Within the material below, locate the line with "key = jax.random.key(seed)" and the line with "D, D_IN), D", then return those two lines and all lines between them, exactly as written.

*****

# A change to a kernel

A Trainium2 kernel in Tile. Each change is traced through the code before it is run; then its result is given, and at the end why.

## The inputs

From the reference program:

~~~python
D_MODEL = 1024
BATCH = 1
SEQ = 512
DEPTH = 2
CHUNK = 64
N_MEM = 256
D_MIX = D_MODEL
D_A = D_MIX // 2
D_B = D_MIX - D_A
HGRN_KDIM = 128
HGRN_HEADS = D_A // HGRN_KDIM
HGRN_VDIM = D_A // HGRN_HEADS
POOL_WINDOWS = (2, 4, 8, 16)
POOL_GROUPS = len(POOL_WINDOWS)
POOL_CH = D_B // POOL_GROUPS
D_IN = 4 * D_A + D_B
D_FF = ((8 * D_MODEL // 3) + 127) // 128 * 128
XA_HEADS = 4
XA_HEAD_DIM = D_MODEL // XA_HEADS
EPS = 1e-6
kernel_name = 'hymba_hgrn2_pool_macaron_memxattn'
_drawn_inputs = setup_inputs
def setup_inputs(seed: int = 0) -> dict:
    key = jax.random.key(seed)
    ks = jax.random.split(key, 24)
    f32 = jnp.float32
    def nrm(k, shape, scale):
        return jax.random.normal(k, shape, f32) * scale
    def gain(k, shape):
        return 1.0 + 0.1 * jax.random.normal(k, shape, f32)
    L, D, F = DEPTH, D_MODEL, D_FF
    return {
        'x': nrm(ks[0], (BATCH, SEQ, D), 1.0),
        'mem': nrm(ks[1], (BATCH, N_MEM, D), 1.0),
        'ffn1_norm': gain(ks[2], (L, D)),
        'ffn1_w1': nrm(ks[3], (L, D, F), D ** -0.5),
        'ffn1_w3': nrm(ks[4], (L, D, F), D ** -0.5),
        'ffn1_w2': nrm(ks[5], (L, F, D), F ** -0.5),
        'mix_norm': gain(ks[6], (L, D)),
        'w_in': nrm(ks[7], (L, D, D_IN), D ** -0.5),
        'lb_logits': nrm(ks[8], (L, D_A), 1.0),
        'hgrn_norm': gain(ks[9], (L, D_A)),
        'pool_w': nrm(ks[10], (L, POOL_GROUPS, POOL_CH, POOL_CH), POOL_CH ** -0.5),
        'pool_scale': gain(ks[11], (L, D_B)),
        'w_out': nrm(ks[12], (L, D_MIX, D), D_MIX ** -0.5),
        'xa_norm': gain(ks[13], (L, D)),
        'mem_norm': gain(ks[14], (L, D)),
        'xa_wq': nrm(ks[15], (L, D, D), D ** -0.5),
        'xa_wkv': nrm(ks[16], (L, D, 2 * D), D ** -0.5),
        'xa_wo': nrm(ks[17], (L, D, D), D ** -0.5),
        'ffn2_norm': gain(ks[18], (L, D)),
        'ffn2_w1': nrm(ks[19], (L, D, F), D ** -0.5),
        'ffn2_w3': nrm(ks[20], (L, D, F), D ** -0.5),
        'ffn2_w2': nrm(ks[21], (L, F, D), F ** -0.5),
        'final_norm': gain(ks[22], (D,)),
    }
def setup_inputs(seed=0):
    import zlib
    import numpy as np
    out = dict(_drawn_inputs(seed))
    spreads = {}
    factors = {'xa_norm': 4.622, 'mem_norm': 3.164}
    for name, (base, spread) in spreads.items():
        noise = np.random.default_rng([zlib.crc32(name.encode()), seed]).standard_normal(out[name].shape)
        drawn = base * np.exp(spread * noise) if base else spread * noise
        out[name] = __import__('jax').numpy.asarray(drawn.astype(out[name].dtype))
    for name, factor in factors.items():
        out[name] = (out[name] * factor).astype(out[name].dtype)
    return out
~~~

*****

# The completed task
    key = jax.random.key(seed)
    ks = jax.random.split(key, 24)
    f32 = jnp.float32
    def nrm(k, shape, scale):
        return jax.random.normal(k, shape, f32) * scale
    def gain(k, shape):
        return 1.0 + 0.1 * jax.random.normal(k, shape, f32)
    L, D, F = DEPTH, D_MODEL, D_FF
    return {
        'x': nrm(ks[0], (BATCH, SEQ, D), 1.0),
        'mem': nrm(ks[1], (BATCH, N_MEM, D), 1.0),
        'ffn1_norm': gain(ks[2], (L, D)),
        'ffn1_w1': nrm(ks[3], (L, D, F), D ** -0.5),
        'ffn1_w3': nrm(ks[4], (L, D, F), D ** -0.5),
        'ffn1_w2': nrm(ks[5], (L, F, D), F ** -0.5),
        'mix_norm': gain(ks[6], (L, D)),
        'w_in': nrm(ks[7], (L, D, D_IN), D ** -0.5),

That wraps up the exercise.